*REQUIREMENT*: The required output is a copy of each line in the material below that includes "path".

━━━━━━━━

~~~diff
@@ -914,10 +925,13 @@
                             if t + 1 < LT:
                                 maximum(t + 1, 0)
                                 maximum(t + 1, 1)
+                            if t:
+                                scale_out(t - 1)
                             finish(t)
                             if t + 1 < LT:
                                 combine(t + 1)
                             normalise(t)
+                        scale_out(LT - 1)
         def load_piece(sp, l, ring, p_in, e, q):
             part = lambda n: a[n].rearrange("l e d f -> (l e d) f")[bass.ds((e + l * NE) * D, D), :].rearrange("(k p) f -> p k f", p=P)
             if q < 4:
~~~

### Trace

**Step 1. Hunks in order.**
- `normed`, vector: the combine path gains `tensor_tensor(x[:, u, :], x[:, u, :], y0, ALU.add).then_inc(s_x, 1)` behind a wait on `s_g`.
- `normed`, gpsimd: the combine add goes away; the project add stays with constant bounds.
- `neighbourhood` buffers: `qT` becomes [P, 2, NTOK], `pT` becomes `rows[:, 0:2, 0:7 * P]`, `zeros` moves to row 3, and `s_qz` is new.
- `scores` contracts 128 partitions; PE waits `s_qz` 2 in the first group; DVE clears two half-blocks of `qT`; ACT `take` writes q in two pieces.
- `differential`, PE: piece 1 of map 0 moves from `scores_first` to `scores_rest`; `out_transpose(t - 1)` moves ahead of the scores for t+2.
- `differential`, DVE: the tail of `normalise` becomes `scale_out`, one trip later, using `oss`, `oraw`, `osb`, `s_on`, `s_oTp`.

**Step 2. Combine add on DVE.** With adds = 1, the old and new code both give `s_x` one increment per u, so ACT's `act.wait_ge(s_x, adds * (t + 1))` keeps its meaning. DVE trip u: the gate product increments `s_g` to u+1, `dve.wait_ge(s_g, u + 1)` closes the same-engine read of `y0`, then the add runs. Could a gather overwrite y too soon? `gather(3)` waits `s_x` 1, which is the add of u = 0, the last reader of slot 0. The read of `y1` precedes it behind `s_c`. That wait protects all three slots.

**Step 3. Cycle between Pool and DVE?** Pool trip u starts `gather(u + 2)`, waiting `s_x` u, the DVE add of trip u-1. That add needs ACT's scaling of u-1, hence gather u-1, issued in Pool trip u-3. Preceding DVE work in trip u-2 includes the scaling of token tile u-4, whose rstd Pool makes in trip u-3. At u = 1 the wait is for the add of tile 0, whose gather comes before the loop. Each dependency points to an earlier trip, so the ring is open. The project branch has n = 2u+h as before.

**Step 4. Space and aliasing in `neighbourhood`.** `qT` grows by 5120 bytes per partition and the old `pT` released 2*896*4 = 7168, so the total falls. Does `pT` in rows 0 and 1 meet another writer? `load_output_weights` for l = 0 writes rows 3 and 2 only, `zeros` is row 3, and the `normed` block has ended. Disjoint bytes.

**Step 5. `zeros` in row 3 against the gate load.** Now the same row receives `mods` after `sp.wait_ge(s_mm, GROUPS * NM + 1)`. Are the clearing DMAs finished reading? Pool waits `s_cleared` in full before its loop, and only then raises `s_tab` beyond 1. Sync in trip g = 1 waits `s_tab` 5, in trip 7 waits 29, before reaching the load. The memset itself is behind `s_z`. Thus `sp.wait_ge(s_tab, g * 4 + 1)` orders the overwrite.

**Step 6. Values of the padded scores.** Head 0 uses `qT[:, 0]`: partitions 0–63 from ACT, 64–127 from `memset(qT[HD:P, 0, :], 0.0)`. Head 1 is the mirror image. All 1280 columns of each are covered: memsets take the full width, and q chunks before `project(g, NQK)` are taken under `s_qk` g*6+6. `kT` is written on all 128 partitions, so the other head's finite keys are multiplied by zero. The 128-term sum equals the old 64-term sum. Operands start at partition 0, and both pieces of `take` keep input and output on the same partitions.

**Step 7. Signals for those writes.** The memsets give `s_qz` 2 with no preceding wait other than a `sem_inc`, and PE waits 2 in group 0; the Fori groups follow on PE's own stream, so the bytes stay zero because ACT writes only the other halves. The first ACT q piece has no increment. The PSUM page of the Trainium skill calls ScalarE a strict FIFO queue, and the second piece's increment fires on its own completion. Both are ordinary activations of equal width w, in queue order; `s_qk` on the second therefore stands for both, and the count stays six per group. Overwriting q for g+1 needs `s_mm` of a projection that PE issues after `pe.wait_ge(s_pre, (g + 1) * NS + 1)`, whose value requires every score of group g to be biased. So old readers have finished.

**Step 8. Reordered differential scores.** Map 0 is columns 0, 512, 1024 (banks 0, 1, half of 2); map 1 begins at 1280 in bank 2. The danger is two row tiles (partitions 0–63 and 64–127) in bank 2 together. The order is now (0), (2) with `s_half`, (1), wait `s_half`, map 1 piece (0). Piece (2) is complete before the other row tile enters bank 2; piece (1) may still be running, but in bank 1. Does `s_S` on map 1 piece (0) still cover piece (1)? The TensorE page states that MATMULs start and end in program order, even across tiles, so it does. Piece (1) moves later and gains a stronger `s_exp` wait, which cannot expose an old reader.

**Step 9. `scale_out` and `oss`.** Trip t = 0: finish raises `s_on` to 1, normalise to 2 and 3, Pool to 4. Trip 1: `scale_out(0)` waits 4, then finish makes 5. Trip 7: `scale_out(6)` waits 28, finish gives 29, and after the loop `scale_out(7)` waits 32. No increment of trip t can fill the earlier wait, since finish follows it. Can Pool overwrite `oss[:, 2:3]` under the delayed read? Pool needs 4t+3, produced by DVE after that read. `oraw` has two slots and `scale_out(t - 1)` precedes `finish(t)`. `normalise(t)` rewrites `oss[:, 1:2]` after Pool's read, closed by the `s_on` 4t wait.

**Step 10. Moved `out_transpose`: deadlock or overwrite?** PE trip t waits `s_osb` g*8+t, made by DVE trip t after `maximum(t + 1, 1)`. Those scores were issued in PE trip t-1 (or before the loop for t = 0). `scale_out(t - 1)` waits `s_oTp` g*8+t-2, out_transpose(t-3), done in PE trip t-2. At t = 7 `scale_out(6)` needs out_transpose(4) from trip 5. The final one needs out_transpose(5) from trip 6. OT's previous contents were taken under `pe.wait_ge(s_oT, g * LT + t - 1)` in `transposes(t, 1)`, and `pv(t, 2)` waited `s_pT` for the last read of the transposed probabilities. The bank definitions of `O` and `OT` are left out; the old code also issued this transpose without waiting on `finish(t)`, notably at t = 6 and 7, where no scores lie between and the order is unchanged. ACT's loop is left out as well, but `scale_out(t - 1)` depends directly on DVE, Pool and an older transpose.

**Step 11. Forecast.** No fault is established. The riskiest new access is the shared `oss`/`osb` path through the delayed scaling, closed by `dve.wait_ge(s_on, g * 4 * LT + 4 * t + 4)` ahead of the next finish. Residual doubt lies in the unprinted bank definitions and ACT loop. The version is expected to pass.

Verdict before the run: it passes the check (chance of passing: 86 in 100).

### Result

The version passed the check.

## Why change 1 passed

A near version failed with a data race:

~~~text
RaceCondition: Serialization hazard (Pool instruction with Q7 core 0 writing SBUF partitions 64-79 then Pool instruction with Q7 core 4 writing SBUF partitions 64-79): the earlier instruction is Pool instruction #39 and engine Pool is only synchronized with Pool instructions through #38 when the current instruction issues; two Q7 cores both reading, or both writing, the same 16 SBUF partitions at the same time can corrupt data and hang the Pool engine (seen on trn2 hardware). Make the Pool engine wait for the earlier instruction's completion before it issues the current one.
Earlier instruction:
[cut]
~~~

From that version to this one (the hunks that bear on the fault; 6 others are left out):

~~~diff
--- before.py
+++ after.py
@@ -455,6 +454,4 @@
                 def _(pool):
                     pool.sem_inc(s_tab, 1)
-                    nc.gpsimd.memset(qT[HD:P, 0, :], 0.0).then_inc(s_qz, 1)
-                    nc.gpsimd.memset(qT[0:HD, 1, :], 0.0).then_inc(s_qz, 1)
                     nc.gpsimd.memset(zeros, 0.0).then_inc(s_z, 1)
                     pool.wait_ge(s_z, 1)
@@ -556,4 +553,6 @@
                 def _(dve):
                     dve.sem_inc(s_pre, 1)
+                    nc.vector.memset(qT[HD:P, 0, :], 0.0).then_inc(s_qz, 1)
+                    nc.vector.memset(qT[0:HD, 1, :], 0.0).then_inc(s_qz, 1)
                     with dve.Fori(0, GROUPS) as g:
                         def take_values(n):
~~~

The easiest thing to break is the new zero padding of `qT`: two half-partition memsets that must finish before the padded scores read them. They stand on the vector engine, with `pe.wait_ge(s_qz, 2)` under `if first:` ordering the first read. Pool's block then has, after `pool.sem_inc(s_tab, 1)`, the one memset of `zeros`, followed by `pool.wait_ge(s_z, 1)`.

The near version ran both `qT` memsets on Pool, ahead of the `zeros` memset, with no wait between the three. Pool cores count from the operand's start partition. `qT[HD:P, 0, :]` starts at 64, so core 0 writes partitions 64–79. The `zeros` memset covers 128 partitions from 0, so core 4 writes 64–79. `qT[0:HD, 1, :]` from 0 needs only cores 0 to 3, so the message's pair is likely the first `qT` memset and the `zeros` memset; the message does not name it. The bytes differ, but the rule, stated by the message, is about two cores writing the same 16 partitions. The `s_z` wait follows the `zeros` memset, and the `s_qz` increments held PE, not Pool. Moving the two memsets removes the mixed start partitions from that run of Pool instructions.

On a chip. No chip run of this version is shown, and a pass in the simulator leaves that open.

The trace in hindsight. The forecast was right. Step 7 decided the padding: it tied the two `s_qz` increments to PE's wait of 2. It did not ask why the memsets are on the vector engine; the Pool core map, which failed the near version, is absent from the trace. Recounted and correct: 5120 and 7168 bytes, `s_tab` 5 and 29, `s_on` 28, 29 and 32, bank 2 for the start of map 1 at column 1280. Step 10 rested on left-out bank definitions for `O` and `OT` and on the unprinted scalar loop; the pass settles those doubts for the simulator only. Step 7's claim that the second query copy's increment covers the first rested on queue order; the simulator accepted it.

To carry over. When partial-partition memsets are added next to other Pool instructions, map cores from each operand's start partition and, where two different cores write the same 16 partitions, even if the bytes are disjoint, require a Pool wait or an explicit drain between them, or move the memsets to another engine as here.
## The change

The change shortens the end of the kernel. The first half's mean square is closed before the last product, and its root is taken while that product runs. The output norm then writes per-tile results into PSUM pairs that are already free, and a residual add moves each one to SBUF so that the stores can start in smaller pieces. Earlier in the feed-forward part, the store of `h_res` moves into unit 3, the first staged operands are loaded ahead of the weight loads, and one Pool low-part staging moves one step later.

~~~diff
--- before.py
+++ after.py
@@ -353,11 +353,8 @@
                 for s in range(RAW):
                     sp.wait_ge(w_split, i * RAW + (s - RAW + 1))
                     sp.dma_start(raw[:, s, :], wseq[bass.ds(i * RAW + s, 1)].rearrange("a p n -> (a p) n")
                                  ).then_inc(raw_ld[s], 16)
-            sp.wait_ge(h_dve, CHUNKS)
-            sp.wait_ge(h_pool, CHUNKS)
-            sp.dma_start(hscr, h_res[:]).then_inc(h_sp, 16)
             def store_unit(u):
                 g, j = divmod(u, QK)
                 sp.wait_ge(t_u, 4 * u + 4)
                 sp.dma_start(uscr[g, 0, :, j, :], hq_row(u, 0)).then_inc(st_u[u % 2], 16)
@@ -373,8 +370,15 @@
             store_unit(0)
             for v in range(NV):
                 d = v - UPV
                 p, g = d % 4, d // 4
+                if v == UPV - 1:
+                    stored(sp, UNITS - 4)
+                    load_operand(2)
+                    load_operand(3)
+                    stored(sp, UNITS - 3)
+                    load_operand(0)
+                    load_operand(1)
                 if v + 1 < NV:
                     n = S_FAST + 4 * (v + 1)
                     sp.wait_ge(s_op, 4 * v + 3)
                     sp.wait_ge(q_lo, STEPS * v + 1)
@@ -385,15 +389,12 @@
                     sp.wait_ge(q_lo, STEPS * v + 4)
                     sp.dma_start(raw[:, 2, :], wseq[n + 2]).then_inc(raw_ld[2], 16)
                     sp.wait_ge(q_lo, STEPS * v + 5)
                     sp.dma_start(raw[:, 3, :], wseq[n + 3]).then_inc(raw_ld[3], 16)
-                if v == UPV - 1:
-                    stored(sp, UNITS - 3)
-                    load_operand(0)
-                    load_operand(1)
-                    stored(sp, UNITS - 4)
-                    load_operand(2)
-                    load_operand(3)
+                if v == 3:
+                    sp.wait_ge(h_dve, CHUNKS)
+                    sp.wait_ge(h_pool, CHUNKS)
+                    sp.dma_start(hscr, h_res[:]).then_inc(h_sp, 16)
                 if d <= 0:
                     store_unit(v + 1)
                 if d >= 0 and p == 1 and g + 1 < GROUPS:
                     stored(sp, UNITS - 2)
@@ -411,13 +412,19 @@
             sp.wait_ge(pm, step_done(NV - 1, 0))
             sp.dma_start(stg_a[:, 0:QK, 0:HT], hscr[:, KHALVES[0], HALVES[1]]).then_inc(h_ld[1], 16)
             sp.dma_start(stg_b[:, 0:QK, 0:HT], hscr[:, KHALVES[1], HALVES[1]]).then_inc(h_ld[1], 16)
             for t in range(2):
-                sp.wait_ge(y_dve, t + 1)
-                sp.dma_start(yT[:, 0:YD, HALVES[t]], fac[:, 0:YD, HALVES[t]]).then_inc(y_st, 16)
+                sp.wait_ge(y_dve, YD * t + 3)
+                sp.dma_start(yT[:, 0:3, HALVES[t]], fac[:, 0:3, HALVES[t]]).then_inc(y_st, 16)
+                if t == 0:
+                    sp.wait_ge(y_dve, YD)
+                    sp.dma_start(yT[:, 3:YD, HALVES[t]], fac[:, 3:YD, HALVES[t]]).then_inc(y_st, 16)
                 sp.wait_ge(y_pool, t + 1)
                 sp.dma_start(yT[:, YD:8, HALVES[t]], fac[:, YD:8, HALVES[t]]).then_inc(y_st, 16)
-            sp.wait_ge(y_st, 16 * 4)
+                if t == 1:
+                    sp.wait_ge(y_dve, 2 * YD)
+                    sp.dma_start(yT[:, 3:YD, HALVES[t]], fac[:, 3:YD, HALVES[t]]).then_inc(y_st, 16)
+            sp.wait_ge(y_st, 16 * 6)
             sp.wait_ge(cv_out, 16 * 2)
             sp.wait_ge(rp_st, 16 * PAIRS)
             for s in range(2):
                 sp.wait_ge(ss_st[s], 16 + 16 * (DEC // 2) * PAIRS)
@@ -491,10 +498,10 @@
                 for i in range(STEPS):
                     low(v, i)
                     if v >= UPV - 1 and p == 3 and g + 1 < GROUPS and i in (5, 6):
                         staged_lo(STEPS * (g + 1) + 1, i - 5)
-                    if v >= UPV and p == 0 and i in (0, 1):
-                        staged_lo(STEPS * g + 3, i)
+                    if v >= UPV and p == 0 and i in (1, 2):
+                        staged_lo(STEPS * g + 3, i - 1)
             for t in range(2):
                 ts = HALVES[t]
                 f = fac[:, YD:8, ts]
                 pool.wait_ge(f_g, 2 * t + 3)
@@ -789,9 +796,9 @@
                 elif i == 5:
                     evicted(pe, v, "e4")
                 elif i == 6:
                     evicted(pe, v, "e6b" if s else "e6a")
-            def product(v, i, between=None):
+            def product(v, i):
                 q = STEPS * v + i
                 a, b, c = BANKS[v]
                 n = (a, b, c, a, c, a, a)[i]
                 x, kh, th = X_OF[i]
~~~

━━━━━━━━

*EXERCISE RESULT*:
- `normed`, vector: the combine path gains `tensor_tensor(x[:, u, :], x[:, u, :], y0, ALU.add).then_inc(s_x, 1)` behind a wait on `s_g`.
**Step 11. Forecast.** No fault is established. The riskiest new access is the shared `oss`/`osb` path through the delayed scaling, closed by `dve.wait_ge(s_on, g * 4 * LT + 4 * t + 4)` ahead of the next finish. Residual doubt lies in the unprinted bank definitions and ACT loop. The version is expected to pass.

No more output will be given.